DIRECTIONS FOR THIS TASK
Each line of the material is to be written out exactly.

=== Begin Enclosure ===

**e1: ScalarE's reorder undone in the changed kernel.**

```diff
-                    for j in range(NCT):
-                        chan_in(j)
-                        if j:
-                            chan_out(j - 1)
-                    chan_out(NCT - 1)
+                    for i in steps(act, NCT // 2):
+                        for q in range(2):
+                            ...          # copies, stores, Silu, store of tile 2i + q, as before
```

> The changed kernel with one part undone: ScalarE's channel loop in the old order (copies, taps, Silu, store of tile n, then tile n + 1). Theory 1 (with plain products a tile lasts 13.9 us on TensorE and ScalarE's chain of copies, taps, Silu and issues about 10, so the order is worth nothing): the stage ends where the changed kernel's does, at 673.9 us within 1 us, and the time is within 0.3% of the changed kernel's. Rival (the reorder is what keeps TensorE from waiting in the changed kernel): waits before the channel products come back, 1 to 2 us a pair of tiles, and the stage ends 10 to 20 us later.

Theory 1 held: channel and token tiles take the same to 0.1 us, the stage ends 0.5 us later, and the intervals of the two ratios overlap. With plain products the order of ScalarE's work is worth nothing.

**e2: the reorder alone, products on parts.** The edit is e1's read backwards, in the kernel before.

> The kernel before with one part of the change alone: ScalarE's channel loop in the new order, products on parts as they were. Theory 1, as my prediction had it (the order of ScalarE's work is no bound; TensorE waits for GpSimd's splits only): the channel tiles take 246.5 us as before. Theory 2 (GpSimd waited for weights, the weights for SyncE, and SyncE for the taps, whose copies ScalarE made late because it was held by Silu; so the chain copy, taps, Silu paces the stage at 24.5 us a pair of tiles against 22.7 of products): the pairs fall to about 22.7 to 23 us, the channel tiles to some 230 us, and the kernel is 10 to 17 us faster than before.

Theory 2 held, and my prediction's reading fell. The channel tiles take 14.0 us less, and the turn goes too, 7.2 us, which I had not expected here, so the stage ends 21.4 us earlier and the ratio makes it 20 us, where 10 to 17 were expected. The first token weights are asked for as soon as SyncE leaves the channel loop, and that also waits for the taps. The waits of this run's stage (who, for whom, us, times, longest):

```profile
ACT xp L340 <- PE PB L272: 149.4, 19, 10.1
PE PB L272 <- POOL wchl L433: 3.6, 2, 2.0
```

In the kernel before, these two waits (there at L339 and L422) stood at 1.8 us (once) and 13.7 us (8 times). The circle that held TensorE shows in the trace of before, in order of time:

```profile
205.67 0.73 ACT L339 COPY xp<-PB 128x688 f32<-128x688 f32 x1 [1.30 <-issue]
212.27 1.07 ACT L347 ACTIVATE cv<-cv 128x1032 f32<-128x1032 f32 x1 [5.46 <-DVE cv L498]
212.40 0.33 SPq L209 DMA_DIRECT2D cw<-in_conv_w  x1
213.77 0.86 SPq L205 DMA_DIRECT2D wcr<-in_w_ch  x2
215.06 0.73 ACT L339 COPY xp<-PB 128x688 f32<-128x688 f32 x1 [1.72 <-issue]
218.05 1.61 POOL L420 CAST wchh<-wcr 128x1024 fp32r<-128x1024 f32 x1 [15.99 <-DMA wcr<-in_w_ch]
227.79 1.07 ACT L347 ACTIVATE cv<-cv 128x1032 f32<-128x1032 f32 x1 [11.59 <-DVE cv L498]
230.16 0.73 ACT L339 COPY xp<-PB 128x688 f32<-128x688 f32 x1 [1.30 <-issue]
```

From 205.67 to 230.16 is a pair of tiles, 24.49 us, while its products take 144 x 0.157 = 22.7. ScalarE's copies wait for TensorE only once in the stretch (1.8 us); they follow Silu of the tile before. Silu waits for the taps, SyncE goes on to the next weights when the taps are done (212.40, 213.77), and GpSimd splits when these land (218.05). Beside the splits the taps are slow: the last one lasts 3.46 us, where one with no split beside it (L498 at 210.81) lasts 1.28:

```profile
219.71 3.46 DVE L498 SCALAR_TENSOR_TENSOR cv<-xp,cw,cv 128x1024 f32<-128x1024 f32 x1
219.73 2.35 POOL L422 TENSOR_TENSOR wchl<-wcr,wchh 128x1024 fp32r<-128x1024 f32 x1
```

=== End Enclosure ===

RESPONSE TO THIS TASK
**e1: ScalarE's reorder undone in the changed kernel.**

```diff
-                    for j in range(NCT):
-                        chan_in(j)
-                        if j:
-                            chan_out(j - 1)
-                    chan_out(NCT - 1)
+                    for i in steps(act, NCT // 2):
+                        for q in range(2):
+                            ...          # copies, stores, Silu, store of tile 2i + q, as before
```

> The changed kernel with one part undone: ScalarE's channel loop in the old order (copies, taps, Silu, store of tile n, then tile n + 1). Theory 1 (with plain products a tile lasts 13.9 us on TensorE and ScalarE's chain of copies, taps, Silu and issues about 10, so the order is worth nothing): the stage ends where the changed kernel's does, at 673.9 us within 1 us, and the time is within 0.3% of the changed kernel's. Rival (the reorder is what keeps TensorE from waiting in the changed kernel): waits before the channel products come back, 1 to 2 us a pair of tiles, and the stage ends 10 to 20 us later.

Theory 1 held: channel and token tiles take the same to 0.1 us, the stage ends 0.5 us later, and the intervals of the two ratios overlap. With plain products the order of ScalarE's work is worth nothing.

**e2: the reorder alone, products on parts.** The edit is e1's read backwards, in the kernel before.

> The kernel before with one part of the change alone: ScalarE's channel loop in the new order, products on parts as they were. Theory 1, as my prediction had it (the order of ScalarE's work is no bound; TensorE waits for GpSimd's splits only): the channel tiles take 246.5 us as before. Theory 2 (GpSimd waited for weights, the weights for SyncE, and SyncE for the taps, whose copies ScalarE made late because it was held by Silu; so the chain copy, taps, Silu paces the stage at 24.5 us a pair of tiles against 22.7 of products): the pairs fall to about 22.7 to 23 us, the channel tiles to some 230 us, and the kernel is 10 to 17 us faster than before.

Theory 2 held, and my prediction's reading fell. The channel tiles take 14.0 us less, and the turn goes too, 7.2 us, which I had not expected here, so the stage ends 21.4 us earlier and the ratio makes it 20 us, where 10 to 17 were expected. The first token weights are asked for as soon as SyncE leaves the channel loop, and that also waits for the taps. The waits of this run's stage (who, for whom, us, times, longest):

```profile
ACT xp L340 <- PE PB L272: 149.4, 19, 10.1
PE PB L272 <- POOL wchl L433: 3.6, 2, 2.0
```

In the kernel before, these two waits (there at L339 and L422) stood at 1.8 us (once) and 13.7 us (8 times). The circle that held TensorE shows in the trace of before, in order of time:

```profile
205.67 0.73 ACT L339 COPY xp<-PB 128x688 f32<-128x688 f32 x1 [1.30 <-issue]
212.27 1.07 ACT L347 ACTIVATE cv<-cv 128x1032 f32<-128x1032 f32 x1 [5.46 <-DVE cv L498]
212.40 0.33 SPq L209 DMA_DIRECT2D cw<-in_conv_w  x1
213.77 0.86 SPq L205 DMA_DIRECT2D wcr<-in_w_ch  x2
215.06 0.73 ACT L339 COPY xp<-PB 128x688 f32<-128x688 f32 x1 [1.72 <-issue]
218.05 1.61 POOL L420 CAST wchh<-wcr 128x1024 fp32r<-128x1024 f32 x1 [15.99 <-DMA wcr<-in_w_ch]
227.79 1.07 ACT L347 ACTIVATE cv<-cv 128x1032 f32<-128x1032 f32 x1 [11.59 <-DVE cv L498]
230.16 0.73 ACT L339 COPY xp<-PB 128x688 f32<-128x688 f32 x1 [1.30 <-issue]
```

From 205.67 to 230.16 is a pair of tiles, 24.49 us, while its products take 144 x 0.157 = 22.7. ScalarE's copies wait for TensorE only once in the stretch (1.8 us); they follow Silu of the tile before. Silu waits for the taps, SyncE goes on to the next weights when the taps are done (212.40, 213.77), and GpSimd splits when these land (218.05). Beside the splits the taps are slow: the last one lasts 3.46 us, where one with no split beside it (L498 at 210.81) lasts 1.28:

```profile
219.71 3.46 DVE L498 SCALAR_TENSOR_TENSOR cv<-xp,cw,cv 128x1024 f32<-128x1024 f32 x1
219.73 2.35 POOL L422 TENSOR_TENSOR wchl<-wcr,wchh 128x1024 fp32r<-128x1024 f32 x1
```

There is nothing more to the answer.